▶ **Problem details**: Two lines below mark the span: the one containing "The version produced NaN or inf." and the one containing "NonfiniteError: rows_d_92 has". Set down both, plus every line between, exactly as they stand, and nothing else.
Material to process section start
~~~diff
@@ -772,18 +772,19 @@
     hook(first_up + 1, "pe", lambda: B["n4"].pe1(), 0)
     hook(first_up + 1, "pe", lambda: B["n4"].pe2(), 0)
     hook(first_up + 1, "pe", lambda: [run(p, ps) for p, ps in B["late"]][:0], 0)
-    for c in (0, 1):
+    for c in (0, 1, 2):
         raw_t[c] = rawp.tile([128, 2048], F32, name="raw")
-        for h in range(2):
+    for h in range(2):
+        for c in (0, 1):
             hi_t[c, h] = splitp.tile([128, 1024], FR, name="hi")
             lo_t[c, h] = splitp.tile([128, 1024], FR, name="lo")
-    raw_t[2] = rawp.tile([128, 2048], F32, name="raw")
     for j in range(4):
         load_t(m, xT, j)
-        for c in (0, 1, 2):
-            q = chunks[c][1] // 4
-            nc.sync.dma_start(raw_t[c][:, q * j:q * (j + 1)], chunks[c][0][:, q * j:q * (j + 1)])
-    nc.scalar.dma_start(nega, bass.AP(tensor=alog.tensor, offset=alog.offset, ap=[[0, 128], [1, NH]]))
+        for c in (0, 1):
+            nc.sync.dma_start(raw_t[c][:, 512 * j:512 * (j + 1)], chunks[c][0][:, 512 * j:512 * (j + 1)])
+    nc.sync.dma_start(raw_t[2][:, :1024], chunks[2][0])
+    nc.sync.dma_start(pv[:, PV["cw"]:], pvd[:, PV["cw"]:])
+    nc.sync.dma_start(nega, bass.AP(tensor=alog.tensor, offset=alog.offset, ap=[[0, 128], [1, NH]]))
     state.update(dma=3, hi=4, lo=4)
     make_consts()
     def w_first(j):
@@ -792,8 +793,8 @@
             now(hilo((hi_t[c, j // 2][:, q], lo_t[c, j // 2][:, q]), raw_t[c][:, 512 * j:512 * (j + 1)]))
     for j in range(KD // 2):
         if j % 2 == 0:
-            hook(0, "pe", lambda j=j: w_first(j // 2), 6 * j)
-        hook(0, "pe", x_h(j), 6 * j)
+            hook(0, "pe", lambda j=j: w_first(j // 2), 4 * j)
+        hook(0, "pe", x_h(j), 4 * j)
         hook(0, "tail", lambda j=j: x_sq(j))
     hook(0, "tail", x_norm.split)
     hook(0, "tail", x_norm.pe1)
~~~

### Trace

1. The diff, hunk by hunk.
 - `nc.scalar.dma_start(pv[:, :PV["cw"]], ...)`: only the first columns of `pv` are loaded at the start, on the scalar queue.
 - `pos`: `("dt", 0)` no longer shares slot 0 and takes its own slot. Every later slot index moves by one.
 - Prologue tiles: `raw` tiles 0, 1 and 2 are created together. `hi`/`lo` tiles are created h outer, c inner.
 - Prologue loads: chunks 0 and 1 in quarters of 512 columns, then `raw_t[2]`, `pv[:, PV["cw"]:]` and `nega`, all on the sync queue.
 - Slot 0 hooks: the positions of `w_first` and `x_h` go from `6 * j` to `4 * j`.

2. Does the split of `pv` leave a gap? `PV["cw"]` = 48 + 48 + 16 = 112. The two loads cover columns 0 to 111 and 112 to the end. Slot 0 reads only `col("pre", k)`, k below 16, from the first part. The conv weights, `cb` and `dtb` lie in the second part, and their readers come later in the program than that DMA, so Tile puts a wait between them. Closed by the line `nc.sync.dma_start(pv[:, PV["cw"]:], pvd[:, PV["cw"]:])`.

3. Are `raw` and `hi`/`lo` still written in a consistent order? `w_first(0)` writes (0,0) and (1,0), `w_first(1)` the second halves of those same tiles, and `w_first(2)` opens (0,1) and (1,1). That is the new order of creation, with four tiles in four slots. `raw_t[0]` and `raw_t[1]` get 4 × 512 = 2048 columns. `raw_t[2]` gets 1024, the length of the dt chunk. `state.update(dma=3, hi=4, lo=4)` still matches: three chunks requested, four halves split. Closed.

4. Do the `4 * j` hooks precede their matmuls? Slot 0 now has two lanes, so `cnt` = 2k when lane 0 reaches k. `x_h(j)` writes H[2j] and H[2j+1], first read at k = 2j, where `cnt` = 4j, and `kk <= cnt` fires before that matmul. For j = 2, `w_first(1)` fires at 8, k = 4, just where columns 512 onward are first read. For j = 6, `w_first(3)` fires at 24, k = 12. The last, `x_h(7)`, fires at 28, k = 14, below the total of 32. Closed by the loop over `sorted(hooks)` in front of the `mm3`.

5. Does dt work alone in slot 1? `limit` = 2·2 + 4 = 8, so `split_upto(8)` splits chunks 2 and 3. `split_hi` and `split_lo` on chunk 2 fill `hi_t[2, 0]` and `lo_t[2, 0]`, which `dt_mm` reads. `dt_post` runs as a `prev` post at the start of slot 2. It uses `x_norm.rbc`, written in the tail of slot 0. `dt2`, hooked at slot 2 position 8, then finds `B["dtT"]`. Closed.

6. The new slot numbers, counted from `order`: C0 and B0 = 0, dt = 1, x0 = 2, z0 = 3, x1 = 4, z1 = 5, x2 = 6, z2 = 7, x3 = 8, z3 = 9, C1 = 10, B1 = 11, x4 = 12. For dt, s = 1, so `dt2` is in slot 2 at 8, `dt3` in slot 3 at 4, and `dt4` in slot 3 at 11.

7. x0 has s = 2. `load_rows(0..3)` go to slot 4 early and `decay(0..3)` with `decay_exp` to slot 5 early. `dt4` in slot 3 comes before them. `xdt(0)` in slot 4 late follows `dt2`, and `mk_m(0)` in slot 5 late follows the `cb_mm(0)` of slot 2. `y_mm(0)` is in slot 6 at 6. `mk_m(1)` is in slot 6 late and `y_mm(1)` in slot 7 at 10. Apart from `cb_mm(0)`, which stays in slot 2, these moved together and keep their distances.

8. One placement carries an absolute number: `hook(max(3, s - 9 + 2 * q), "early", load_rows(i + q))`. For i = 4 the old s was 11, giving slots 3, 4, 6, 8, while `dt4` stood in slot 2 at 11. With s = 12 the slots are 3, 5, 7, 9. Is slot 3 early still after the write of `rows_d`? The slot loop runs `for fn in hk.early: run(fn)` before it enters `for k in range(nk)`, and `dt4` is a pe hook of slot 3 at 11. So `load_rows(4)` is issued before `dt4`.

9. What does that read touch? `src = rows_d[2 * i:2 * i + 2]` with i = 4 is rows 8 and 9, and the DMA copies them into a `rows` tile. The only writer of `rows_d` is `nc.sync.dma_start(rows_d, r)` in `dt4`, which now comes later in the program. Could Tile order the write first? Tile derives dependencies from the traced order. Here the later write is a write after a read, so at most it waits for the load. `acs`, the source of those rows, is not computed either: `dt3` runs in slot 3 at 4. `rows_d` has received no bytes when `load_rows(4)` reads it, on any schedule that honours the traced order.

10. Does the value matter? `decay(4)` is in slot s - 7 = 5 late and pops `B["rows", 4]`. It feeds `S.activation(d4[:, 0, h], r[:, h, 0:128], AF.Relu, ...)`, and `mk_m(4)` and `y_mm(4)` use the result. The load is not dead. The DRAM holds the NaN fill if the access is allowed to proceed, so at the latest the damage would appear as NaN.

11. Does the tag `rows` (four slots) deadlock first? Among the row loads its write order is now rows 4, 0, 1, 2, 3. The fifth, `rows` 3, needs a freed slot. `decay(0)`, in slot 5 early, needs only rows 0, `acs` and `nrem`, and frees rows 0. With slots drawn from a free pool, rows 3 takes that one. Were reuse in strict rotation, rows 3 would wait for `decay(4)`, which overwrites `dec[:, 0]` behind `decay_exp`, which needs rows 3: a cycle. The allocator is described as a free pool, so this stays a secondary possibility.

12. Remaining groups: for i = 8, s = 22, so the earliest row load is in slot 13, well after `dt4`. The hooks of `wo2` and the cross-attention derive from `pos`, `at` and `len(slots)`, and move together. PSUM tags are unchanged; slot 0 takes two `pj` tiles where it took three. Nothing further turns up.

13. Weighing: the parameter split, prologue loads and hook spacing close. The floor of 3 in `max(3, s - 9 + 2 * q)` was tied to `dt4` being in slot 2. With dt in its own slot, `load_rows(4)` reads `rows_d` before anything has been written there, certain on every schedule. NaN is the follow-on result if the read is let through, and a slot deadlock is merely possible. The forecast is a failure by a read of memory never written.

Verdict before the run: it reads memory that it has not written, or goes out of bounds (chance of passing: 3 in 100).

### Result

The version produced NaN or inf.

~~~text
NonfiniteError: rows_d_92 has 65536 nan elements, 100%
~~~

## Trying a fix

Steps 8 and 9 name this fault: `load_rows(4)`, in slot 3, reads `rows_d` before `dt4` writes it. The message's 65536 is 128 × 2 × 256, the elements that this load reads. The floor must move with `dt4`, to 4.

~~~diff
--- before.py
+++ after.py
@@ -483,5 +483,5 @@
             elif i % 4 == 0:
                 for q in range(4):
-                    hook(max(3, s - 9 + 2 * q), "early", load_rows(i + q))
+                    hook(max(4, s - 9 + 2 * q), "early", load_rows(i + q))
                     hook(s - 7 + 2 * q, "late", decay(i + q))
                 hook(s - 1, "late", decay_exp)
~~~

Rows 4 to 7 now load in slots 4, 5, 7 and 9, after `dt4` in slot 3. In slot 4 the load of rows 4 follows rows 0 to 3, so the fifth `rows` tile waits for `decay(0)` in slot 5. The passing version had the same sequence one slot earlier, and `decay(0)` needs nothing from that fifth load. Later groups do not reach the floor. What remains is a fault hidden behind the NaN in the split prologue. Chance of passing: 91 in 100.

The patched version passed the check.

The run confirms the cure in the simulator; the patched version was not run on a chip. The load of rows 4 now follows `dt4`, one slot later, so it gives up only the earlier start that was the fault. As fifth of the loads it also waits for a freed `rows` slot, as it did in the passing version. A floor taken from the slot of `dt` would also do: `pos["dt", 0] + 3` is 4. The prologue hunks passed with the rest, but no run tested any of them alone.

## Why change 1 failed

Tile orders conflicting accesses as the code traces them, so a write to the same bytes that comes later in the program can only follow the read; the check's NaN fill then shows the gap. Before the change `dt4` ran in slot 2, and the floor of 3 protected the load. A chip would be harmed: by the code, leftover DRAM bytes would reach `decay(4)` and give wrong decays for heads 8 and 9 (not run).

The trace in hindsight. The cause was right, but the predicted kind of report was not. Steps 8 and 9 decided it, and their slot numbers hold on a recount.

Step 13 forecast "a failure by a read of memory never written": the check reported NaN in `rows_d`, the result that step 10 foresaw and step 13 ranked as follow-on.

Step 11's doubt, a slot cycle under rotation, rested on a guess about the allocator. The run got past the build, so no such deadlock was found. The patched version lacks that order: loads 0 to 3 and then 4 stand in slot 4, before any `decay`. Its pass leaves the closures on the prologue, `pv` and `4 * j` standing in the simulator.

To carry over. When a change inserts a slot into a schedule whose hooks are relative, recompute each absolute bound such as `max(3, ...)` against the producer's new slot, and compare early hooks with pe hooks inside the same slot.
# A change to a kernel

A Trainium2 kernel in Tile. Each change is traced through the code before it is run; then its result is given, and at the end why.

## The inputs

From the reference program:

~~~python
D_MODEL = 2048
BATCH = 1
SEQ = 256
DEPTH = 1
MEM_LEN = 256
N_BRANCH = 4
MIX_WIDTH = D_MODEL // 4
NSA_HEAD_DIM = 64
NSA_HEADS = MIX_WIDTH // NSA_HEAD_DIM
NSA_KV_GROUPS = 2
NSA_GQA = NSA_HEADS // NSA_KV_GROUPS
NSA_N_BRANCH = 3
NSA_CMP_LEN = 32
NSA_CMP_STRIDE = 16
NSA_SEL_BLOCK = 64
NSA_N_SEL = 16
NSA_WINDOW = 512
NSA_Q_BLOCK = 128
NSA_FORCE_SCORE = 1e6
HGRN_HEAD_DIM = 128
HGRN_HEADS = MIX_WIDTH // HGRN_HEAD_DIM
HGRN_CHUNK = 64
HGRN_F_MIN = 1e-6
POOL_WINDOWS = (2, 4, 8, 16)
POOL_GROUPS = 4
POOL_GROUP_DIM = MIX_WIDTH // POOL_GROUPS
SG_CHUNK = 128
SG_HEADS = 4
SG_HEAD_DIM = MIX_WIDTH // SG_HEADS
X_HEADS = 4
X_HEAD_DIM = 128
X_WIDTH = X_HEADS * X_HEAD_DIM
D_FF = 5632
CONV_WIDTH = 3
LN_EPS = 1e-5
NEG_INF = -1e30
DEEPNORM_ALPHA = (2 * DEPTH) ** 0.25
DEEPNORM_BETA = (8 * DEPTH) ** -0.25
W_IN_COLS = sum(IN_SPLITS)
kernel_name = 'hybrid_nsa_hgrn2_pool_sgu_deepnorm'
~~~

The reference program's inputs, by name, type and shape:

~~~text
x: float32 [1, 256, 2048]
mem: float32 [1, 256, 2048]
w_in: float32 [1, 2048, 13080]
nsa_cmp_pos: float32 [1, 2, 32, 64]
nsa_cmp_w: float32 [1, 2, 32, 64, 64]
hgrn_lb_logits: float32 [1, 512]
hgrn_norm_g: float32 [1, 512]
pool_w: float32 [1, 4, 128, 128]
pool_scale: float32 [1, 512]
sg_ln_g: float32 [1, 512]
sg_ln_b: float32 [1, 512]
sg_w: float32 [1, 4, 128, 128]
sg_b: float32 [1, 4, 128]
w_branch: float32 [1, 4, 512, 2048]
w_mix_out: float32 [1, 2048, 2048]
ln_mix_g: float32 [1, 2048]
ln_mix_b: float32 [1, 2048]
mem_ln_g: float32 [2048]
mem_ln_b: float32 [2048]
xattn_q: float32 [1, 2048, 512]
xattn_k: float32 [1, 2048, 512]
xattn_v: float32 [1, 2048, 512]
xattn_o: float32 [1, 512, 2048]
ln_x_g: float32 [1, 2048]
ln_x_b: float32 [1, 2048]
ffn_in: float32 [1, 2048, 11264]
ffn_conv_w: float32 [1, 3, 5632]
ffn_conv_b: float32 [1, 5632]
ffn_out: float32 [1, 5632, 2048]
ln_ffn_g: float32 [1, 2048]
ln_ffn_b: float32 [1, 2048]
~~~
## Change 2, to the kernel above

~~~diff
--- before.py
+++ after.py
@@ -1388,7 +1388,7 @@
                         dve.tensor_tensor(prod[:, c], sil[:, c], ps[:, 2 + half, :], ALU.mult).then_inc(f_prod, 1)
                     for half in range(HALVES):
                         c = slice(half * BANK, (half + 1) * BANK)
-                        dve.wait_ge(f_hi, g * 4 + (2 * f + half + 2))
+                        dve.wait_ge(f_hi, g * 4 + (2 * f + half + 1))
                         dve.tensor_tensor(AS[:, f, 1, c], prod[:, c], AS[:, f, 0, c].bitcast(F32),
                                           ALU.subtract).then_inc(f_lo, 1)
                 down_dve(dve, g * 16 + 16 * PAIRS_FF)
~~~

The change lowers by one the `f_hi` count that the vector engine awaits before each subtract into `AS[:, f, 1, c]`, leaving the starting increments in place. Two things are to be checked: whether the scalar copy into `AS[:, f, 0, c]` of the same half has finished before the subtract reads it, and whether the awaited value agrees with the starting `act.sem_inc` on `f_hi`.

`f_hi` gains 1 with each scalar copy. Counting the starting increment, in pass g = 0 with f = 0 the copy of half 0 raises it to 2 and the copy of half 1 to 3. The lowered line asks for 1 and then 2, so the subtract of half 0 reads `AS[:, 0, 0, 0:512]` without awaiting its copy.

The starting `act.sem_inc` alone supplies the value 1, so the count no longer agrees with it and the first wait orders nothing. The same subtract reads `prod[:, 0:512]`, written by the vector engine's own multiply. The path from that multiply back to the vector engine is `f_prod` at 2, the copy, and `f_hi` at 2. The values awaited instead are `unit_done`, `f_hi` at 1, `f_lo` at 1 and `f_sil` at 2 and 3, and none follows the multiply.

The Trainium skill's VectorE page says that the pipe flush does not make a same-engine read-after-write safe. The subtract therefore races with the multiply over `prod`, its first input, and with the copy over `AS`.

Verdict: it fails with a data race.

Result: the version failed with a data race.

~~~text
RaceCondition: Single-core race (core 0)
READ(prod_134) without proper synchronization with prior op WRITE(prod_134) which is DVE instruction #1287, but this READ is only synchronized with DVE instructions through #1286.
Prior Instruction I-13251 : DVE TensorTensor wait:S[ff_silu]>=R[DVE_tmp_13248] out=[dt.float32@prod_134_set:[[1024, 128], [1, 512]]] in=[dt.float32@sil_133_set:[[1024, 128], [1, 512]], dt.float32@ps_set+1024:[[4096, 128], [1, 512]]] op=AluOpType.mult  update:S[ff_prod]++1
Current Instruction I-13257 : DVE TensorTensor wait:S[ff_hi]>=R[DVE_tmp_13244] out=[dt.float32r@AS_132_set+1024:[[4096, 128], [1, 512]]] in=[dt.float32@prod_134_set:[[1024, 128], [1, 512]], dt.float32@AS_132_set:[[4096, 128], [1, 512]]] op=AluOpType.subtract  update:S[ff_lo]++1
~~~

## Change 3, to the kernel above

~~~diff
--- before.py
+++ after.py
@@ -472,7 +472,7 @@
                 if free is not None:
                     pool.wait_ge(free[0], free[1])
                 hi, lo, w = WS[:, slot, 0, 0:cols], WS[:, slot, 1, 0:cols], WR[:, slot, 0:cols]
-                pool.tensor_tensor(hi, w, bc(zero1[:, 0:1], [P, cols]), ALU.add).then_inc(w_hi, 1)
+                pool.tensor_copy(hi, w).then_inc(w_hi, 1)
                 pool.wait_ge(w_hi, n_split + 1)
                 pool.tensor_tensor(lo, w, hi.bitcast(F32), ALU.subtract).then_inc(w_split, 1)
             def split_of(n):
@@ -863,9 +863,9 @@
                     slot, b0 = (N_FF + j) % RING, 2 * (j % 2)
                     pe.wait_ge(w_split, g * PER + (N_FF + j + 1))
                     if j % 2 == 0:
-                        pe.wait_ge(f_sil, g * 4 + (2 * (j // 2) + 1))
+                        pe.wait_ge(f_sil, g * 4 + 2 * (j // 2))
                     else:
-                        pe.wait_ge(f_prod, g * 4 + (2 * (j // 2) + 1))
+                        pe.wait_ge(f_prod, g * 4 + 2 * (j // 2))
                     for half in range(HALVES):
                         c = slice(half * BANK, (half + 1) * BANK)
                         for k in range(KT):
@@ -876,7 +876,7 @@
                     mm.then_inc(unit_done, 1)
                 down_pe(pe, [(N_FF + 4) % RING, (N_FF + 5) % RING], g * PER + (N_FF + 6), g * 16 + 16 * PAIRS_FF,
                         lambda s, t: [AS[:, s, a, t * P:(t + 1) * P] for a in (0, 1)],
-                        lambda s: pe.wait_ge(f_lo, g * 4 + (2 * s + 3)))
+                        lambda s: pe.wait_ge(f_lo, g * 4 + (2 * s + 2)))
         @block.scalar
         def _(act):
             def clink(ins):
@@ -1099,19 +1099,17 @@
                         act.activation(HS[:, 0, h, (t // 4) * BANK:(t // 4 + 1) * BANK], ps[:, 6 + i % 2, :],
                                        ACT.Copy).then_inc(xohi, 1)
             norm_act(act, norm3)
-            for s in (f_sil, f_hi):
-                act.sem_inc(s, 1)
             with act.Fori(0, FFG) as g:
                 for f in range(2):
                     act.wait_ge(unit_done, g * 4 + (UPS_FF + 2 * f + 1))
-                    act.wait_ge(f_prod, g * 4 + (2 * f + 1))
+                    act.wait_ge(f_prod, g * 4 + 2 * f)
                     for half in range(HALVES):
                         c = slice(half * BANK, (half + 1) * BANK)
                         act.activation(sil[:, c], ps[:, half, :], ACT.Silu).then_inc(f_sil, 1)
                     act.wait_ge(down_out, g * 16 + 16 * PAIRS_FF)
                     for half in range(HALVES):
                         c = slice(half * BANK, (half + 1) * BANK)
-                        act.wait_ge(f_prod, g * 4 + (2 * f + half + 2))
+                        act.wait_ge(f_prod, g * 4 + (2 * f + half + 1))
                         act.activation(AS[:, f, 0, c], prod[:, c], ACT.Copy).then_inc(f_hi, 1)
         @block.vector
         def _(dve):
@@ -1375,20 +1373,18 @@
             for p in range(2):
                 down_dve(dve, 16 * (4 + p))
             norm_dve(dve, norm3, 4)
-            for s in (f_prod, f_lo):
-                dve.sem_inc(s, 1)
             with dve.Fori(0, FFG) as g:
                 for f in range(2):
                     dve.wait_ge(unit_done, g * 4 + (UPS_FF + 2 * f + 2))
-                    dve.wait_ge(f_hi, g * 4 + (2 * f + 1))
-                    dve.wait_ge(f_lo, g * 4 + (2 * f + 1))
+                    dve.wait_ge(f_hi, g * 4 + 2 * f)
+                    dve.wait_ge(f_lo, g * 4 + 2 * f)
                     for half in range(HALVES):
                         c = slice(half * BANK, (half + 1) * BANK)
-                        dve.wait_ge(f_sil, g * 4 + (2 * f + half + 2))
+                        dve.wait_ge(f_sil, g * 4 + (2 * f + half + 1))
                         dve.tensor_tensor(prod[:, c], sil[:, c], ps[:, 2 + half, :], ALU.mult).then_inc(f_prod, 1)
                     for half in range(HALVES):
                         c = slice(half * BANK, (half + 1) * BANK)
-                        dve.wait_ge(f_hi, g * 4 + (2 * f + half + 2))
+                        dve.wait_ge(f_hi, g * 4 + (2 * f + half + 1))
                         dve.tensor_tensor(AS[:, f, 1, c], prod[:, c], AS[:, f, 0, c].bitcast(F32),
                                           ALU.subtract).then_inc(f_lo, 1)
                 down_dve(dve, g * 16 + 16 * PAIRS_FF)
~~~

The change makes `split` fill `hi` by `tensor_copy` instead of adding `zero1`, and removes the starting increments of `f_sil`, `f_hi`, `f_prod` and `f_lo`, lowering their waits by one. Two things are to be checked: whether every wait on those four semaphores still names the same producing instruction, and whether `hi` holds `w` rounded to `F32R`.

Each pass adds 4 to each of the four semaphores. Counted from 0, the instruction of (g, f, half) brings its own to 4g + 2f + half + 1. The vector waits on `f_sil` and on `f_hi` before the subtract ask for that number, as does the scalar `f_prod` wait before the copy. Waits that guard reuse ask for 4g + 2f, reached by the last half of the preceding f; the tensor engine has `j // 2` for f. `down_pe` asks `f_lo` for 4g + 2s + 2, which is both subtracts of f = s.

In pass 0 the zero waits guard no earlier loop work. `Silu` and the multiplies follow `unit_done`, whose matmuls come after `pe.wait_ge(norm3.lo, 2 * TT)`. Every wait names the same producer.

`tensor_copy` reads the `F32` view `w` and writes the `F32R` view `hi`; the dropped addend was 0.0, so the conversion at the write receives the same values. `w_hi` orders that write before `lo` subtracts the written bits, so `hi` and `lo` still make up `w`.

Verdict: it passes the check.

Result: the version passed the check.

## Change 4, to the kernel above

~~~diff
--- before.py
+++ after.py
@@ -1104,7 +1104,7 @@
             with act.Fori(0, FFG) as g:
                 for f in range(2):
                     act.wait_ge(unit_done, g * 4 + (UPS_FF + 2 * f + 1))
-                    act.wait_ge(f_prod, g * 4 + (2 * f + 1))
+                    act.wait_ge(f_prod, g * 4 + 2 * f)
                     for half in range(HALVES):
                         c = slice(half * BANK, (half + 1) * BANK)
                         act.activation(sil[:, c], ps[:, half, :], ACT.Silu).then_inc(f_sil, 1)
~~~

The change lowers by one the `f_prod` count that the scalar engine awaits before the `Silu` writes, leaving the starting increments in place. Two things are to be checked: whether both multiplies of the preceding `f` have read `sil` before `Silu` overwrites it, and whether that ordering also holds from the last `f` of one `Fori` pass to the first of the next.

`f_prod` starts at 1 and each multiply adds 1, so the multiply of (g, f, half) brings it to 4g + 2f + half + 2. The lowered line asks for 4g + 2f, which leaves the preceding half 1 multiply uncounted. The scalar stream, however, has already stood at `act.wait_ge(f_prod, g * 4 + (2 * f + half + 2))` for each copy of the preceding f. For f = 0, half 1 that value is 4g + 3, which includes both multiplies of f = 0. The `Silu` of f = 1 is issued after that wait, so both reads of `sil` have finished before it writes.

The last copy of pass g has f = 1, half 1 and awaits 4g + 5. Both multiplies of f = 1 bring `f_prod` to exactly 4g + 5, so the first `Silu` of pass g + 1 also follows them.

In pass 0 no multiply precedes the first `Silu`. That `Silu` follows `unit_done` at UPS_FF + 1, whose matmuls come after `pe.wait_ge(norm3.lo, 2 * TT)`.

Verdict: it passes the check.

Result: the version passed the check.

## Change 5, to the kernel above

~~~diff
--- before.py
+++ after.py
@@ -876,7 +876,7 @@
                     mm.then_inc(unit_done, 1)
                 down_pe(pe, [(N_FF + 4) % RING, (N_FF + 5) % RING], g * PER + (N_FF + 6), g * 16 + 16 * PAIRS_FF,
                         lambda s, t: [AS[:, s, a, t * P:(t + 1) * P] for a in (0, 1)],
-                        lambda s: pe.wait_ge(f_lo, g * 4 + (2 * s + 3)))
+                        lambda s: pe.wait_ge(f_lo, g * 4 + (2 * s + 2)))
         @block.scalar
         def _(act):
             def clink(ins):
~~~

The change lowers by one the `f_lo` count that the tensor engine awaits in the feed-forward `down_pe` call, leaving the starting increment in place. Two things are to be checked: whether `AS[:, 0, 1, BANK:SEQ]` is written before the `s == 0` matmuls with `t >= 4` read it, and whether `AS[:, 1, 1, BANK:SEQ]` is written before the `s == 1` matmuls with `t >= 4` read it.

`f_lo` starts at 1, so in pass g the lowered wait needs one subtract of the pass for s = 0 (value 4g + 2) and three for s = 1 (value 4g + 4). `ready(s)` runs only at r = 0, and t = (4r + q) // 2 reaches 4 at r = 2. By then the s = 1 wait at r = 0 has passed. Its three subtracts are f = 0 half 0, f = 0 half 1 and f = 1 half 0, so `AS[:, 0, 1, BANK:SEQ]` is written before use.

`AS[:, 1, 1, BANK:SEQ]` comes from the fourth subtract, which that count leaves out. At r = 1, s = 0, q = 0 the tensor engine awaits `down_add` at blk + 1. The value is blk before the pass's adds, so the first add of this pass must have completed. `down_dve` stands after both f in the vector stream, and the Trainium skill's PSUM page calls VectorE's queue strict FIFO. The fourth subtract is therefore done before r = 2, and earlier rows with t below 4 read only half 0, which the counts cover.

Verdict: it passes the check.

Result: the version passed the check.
Material to process section end
▶ **Written answer**:
The version produced NaN or inf.

~~~text
NonfiniteError: rows_d_92 has 65536 nan elements, 100%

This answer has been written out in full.